··· THE DATA

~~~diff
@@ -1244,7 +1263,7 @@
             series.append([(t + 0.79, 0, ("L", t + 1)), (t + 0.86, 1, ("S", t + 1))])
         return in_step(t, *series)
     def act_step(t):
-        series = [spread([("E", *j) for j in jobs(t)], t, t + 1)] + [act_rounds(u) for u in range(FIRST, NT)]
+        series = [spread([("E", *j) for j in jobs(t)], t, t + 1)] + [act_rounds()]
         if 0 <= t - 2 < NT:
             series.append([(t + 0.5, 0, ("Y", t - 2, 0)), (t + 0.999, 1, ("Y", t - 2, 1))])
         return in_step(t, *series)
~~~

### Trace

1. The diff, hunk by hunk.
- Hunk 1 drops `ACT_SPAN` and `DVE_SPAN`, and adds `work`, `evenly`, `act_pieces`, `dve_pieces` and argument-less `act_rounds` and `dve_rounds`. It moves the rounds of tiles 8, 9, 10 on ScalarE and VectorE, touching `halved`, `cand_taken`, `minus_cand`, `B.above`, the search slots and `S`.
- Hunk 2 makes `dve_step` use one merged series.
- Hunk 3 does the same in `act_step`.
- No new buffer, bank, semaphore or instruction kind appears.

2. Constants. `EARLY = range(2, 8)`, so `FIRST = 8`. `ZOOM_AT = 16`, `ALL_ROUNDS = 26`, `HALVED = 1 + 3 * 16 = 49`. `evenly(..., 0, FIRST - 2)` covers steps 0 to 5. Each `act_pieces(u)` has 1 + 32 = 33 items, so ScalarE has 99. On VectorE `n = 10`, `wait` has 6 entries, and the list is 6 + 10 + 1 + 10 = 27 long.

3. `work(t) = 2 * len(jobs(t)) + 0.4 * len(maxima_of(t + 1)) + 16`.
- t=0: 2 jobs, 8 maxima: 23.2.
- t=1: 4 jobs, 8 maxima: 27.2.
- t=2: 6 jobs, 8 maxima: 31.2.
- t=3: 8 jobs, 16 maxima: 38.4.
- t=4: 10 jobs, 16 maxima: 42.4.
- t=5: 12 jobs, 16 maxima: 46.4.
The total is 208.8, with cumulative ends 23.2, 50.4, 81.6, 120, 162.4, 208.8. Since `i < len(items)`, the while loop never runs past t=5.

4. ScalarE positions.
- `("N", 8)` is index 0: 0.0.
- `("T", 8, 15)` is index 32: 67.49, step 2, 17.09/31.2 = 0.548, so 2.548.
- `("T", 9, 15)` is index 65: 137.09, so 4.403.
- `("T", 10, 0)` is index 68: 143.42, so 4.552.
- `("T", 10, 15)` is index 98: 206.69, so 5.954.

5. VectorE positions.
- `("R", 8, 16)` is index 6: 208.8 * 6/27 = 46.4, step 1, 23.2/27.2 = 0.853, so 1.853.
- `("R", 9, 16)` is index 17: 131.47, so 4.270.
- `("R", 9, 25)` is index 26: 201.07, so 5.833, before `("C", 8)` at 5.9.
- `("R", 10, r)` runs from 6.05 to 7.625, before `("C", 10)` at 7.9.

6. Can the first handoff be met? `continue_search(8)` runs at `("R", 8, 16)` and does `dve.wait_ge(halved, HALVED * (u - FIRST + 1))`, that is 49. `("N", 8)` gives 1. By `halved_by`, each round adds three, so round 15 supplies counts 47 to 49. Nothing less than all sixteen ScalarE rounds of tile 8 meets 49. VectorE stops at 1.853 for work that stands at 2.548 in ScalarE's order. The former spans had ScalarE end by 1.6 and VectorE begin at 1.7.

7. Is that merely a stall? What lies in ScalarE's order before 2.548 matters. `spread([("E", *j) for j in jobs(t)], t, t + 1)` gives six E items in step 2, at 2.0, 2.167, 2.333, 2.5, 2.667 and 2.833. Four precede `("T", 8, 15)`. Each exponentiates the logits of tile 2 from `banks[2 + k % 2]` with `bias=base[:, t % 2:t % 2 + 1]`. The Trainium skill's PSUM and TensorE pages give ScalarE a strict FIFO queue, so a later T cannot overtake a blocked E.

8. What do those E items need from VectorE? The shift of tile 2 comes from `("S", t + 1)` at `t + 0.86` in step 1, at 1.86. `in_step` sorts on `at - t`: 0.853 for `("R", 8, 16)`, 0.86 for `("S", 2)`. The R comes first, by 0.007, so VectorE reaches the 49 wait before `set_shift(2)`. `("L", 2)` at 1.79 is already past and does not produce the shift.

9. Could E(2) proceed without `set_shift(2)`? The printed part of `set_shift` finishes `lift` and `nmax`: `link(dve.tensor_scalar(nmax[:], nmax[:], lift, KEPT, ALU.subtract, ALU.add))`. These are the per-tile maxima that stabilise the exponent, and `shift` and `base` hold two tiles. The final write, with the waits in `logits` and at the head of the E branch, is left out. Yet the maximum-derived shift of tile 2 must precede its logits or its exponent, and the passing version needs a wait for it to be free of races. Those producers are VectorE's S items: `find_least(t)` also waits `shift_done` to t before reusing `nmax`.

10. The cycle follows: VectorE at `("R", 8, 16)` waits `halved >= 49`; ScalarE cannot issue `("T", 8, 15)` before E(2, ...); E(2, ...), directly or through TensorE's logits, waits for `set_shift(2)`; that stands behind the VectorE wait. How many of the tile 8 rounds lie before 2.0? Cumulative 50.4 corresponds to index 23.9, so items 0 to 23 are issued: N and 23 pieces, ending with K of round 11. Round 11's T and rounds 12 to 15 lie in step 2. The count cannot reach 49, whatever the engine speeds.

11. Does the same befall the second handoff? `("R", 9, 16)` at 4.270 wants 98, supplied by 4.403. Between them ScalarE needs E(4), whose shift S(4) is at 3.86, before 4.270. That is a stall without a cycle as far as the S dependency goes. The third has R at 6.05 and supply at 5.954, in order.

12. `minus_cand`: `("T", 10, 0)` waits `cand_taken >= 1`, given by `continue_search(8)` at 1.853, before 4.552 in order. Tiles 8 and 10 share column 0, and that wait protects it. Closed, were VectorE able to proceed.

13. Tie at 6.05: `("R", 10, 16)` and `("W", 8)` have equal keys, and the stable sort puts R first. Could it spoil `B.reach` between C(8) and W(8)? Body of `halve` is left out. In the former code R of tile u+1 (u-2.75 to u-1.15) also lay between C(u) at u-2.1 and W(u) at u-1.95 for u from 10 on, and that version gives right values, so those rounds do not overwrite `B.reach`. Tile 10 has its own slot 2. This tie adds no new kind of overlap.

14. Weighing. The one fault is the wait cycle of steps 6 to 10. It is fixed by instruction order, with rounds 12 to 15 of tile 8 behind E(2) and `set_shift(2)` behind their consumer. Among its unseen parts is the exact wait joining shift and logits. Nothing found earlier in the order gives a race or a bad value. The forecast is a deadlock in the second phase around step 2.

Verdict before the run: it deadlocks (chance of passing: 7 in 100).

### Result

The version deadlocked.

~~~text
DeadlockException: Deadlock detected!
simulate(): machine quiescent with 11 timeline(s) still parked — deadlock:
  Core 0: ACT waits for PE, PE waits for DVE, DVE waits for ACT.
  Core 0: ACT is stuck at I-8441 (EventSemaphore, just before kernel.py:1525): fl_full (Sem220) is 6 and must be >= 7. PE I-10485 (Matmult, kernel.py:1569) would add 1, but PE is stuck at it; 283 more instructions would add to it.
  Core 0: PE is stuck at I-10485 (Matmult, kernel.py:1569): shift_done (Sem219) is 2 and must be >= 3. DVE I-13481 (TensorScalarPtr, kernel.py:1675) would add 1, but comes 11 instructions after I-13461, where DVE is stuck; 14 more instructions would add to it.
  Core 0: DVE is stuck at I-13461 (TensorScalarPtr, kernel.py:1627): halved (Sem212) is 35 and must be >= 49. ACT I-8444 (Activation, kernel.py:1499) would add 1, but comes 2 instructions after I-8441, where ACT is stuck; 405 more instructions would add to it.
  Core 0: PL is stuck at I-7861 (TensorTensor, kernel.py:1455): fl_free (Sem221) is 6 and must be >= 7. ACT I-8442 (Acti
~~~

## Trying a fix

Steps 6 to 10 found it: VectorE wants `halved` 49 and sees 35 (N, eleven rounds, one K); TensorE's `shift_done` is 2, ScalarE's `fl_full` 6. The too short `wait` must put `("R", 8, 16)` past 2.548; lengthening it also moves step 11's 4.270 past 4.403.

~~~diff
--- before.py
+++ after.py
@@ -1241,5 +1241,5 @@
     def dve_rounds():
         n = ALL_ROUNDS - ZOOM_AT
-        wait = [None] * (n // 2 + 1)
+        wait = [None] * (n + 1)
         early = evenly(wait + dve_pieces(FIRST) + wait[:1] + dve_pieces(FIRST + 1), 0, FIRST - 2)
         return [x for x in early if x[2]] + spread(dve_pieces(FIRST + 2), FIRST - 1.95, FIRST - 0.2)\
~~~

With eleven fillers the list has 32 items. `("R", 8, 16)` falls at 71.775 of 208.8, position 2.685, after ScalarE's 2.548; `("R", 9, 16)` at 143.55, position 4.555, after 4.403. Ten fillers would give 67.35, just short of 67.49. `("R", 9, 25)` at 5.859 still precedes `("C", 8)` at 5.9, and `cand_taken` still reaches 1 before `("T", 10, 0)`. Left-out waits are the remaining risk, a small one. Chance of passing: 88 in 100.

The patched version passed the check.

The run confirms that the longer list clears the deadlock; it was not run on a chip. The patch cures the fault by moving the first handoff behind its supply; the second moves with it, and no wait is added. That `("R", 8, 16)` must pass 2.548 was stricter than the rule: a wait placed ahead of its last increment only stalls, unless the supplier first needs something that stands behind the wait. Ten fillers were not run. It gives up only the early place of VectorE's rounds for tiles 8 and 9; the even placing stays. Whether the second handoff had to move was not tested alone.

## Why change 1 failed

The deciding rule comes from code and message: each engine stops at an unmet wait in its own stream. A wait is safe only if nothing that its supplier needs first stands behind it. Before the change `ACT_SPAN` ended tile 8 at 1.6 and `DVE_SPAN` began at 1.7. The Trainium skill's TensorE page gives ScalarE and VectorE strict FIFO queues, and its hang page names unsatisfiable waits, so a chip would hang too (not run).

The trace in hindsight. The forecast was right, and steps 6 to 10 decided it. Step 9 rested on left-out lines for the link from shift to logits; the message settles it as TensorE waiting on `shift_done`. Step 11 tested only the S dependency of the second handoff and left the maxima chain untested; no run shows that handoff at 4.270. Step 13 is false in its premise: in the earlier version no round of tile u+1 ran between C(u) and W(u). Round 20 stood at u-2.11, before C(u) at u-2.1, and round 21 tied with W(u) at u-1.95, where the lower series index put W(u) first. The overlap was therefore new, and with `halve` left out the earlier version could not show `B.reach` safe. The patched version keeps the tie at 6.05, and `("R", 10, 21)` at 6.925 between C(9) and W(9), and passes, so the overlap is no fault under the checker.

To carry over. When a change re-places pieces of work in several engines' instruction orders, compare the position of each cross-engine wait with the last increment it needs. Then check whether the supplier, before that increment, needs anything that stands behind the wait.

······

The required output is the set of lines from the first line of the data through the line that contains "- t=5: 12 jobs, 16 maxima: 46.4.", transcribed exactly.

> [WRITTEN RESPONSE]:
~~~diff
@@ -1244,7 +1263,7 @@
             series.append([(t + 0.79, 0, ("L", t + 1)), (t + 0.86, 1, ("S", t + 1))])
         return in_step(t, *series)
     def act_step(t):
-        series = [spread([("E", *j) for j in jobs(t)], t, t + 1)] + [act_rounds(u) for u in range(FIRST, NT)]
+        series = [spread([("E", *j) for j in jobs(t)], t, t + 1)] + [act_rounds()]
         if 0 <= t - 2 < NT:
             series.append([(t + 0.5, 0, ("Y", t - 2, 0)), (t + 0.999, 1, ("Y", t - 2, 1))])
         return in_step(t, *series)
~~~

### Trace

1. The diff, hunk by hunk.
- Hunk 1 drops `ACT_SPAN` and `DVE_SPAN`, and adds `work`, `evenly`, `act_pieces`, `dve_pieces` and argument-less `act_rounds` and `dve_rounds`. It moves the rounds of tiles 8, 9, 10 on ScalarE and VectorE, touching `halved`, `cand_taken`, `minus_cand`, `B.above`, the search slots and `S`.
- Hunk 2 makes `dve_step` use one merged series.
- Hunk 3 does the same in `act_step`.
- No new buffer, bank, semaphore or instruction kind appears.

2. Constants. `EARLY = range(2, 8)`, so `FIRST = 8`. `ZOOM_AT = 16`, `ALL_ROUNDS = 26`, `HALVED = 1 + 3 * 16 = 49`. `evenly(..., 0, FIRST - 2)` covers steps 0 to 5. Each `act_pieces(u)` has 1 + 32 = 33 items, so ScalarE has 99. On VectorE `n = 10`, `wait` has 6 entries, and the list is 6 + 10 + 1 + 10 = 27 long.

3. `work(t) = 2 * len(jobs(t)) + 0.4 * len(maxima_of(t + 1)) + 16`.
- t=0: 2 jobs, 8 maxima: 23.2.
- t=1: 4 jobs, 8 maxima: 27.2.
- t=2: 6 jobs, 8 maxima: 31.2.
- t=3: 8 jobs, 16 maxima: 38.4.
- t=4: 10 jobs, 16 maxima: 42.4.
- t=5: 12 jobs, 16 maxima: 46.4.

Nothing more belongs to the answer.